TASK DIRECTIONS – Below are the records; pull every line that includes "takes".

DATA SHOWN –
_____

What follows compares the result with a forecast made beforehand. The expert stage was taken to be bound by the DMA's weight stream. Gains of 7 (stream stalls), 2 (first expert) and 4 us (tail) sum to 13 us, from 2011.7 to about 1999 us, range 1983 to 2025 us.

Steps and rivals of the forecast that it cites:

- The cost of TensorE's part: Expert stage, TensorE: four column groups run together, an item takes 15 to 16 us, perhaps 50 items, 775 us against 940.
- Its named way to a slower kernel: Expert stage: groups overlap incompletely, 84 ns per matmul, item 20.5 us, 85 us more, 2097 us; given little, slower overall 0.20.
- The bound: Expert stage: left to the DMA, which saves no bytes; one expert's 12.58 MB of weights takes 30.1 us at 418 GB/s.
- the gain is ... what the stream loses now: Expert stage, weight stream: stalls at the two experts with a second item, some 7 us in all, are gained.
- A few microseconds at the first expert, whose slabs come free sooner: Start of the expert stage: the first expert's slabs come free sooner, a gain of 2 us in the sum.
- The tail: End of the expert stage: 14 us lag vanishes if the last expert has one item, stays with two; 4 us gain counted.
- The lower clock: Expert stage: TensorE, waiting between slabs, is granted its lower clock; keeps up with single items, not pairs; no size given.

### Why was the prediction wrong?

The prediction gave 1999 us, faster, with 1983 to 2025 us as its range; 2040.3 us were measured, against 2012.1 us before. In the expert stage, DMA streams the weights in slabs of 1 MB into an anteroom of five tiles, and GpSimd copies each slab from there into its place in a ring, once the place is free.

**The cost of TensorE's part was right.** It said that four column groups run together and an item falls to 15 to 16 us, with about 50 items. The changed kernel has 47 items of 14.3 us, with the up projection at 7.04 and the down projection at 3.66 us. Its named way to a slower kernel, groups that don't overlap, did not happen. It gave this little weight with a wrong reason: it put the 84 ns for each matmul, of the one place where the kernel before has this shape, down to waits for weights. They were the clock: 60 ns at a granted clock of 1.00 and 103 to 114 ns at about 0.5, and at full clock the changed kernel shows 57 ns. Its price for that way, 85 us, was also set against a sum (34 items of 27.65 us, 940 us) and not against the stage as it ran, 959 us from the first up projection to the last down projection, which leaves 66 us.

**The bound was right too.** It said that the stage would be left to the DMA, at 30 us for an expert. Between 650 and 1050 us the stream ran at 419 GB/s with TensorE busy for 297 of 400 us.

_____

YOUR SOLUTION –
- The cost of TensorE's part: Expert stage, TensorE: four column groups run together, an item takes 15 to 16 us, perhaps 50 items, 775 us against 940.
- The bound: Expert stage: left to the DMA, which saves no bytes; one expert's 12.58 MB of weights takes 30.1 us at 418 GB/s.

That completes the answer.